* [What the task requires]: Among the entries below, find the lines with "dtype" and copy them.

------ Entries shown ------

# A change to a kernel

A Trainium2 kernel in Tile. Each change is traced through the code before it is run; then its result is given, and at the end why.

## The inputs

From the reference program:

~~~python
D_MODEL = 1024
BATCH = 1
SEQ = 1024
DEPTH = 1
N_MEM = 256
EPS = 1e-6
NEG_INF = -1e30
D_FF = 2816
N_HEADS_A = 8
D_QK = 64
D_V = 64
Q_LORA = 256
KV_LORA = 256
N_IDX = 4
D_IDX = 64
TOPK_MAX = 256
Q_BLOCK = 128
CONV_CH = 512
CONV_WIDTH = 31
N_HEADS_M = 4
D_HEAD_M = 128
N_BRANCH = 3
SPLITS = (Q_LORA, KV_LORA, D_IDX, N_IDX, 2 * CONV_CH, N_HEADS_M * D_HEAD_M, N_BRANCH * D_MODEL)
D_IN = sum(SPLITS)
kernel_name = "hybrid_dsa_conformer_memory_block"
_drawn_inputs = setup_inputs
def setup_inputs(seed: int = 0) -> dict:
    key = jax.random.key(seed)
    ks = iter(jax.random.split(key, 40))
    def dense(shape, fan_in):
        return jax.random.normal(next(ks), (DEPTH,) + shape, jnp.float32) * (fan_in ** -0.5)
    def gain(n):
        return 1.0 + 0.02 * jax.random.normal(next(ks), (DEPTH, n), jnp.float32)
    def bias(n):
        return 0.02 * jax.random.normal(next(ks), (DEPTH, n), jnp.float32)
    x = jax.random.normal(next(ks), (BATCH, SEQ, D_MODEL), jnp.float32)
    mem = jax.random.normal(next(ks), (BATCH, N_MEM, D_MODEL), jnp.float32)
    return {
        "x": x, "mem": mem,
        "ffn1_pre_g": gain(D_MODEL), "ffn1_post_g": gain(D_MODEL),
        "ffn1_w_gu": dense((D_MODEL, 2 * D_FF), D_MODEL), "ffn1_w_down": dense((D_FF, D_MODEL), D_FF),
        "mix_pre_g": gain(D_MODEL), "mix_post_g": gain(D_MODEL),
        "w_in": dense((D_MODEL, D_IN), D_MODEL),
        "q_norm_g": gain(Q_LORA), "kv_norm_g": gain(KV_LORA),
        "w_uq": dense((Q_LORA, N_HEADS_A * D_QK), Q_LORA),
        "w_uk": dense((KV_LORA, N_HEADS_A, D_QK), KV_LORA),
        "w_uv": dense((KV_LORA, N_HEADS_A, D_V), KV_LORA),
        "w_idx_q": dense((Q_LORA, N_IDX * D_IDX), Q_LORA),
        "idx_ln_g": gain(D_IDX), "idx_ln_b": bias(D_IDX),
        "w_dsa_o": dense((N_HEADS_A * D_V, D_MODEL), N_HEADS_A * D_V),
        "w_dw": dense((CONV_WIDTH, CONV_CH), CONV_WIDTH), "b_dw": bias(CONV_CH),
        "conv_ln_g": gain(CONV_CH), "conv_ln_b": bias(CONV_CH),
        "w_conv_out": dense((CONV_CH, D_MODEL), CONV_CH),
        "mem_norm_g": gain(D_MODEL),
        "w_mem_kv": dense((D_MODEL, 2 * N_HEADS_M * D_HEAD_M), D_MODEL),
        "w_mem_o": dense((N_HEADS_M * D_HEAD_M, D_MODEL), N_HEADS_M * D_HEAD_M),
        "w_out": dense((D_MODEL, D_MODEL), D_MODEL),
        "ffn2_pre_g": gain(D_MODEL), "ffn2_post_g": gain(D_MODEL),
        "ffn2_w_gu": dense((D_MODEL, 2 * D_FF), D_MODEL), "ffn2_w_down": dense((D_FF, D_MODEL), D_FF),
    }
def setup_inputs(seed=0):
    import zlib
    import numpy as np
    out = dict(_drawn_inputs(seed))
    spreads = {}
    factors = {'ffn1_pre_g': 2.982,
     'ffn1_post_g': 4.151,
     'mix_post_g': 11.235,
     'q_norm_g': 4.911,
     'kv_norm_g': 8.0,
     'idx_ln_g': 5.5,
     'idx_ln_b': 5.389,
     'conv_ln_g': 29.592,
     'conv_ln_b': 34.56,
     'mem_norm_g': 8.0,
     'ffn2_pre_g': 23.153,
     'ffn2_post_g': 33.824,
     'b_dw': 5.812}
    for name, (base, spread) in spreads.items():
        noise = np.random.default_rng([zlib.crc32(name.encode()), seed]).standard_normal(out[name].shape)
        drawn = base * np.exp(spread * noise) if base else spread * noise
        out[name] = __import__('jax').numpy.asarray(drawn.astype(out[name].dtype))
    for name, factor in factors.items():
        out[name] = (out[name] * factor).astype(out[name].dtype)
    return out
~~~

------

* [Answer section]:
        out[name] = __import__('jax').numpy.asarray(drawn.astype(out[name].dtype))
        out[name] = (out[name] * factor).astype(out[name].dtype)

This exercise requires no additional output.